= Task details =
Reprint the full listing exactly.

(Beginning of Materials provided)

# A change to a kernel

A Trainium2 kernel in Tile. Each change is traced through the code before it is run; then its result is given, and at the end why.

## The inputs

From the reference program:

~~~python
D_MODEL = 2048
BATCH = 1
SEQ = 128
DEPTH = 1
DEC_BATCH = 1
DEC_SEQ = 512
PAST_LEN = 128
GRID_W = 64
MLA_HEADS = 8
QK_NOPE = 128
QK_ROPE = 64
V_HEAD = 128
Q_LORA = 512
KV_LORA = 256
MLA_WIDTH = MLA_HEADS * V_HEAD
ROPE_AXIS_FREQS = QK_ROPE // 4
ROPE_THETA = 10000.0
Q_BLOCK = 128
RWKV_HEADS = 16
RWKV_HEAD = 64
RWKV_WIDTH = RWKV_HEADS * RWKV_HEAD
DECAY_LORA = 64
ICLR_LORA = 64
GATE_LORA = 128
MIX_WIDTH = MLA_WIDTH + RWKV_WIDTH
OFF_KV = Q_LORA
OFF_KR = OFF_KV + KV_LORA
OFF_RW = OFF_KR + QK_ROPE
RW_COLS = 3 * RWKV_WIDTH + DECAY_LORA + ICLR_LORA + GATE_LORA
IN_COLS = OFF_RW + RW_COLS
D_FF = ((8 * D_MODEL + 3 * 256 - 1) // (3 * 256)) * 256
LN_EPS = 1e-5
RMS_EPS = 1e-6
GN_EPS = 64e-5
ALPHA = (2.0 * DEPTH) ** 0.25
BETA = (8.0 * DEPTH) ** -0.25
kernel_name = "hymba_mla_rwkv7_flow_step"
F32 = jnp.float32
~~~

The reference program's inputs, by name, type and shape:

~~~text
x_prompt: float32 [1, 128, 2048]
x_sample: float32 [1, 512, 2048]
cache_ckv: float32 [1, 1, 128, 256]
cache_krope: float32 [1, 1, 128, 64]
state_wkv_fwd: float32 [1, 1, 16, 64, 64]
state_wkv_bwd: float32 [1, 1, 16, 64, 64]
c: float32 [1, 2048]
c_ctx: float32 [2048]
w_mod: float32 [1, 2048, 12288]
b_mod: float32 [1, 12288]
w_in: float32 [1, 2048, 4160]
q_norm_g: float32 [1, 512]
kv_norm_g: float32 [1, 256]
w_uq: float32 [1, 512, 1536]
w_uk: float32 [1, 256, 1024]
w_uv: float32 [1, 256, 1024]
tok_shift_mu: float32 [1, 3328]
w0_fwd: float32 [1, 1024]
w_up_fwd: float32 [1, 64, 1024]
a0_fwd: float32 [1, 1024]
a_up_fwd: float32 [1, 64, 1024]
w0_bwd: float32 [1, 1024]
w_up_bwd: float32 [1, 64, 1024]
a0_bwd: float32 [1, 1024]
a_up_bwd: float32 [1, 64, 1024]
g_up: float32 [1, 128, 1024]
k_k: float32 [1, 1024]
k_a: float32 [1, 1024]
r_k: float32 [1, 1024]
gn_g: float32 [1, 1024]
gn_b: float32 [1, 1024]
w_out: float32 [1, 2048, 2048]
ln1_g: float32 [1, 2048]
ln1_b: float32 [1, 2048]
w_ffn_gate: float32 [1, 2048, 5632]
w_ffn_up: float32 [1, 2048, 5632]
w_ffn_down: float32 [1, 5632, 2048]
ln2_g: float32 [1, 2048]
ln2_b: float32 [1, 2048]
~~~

(End of Materials provided)

= Exercise response =
# A change to a kernel

A Trainium2 kernel in Tile. Each change is traced through the code before it is run; then its result is given, and at the end why.

## The inputs

From the reference program:

~~~python
D_MODEL = 2048
BATCH = 1
SEQ = 128
DEPTH = 1
DEC_BATCH = 1
DEC_SEQ = 512
PAST_LEN = 128
GRID_W = 64
MLA_HEADS = 8
QK_NOPE = 128
QK_ROPE = 64
V_HEAD = 128
Q_LORA = 512
KV_LORA = 256
MLA_WIDTH = MLA_HEADS * V_HEAD
ROPE_AXIS_FREQS = QK_ROPE // 4
ROPE_THETA = 10000.0
Q_BLOCK = 128
RWKV_HEADS = 16
RWKV_HEAD = 64
RWKV_WIDTH = RWKV_HEADS * RWKV_HEAD
DECAY_LORA = 64
ICLR_LORA = 64
GATE_LORA = 128
MIX_WIDTH = MLA_WIDTH + RWKV_WIDTH
OFF_KV = Q_LORA
OFF_KR = OFF_KV + KV_LORA
OFF_RW = OFF_KR + QK_ROPE
RW_COLS = 3 * RWKV_WIDTH + DECAY_LORA + ICLR_LORA + GATE_LORA
IN_COLS = OFF_RW + RW_COLS
D_FF = ((8 * D_MODEL + 3 * 256 - 1) // (3 * 256)) * 256
LN_EPS = 1e-5
RMS_EPS = 1e-6
GN_EPS = 64e-5
ALPHA = (2.0 * DEPTH) ** 0.25
BETA = (8.0 * DEPTH) ** -0.25
kernel_name = "hymba_mla_rwkv7_flow_step"
F32 = jnp.float32
~~~

The reference program's inputs, by name, type and shape:

~~~text
x_prompt: float32 [1, 128, 2048]
x_sample: float32 [1, 512, 2048]
cache_ckv: float32 [1, 1, 128, 256]
cache_krope: float32 [1, 1, 128, 64]
state_wkv_fwd: float32 [1, 1, 16, 64, 64]
state_wkv_bwd: float32 [1, 1, 16, 64, 64]
c: float32 [1, 2048]
c_ctx: float32 [2048]
w_mod: float32 [1, 2048, 12288]
b_mod: float32 [1, 12288]
w_in: float32 [1, 2048, 4160]
q_norm_g: float32 [1, 512]
kv_norm_g: float32 [1, 256]
w_uq: float32 [1, 512, 1536]
w_uk: float32 [1, 256, 1024]
w_uv: float32 [1, 256, 1024]
tok_shift_mu: float32 [1, 3328]
w0_fwd: float32 [1, 1024]
w_up_fwd: float32 [1, 64, 1024]
a0_fwd: float32 [1, 1024]
a_up_fwd: float32 [1, 64, 1024]
w0_bwd: float32 [1, 1024]
w_up_bwd: float32 [1, 64, 1024]
a0_bwd: float32 [1, 1024]
a_up_bwd: float32 [1, 64, 1024]
g_up: float32 [1, 128, 1024]
k_k: float32 [1, 1024]
k_a: float32 [1, 1024]
r_k: float32 [1, 1024]
gn_g: float32 [1, 1024]
gn_b: float32 [1, 1024]
w_out: float32 [1, 2048, 2048]
ln1_g: float32 [1, 2048]
ln1_b: float32 [1, 2048]
w_ffn_gate: float32 [1, 2048, 5632]
w_ffn_up: float32 [1, 2048, 5632]
w_ffn_down: float32 [1, 5632, 2048]
ln2_g: float32 [1, 2048]
ln2_b: float32 [1, 2048]
~~~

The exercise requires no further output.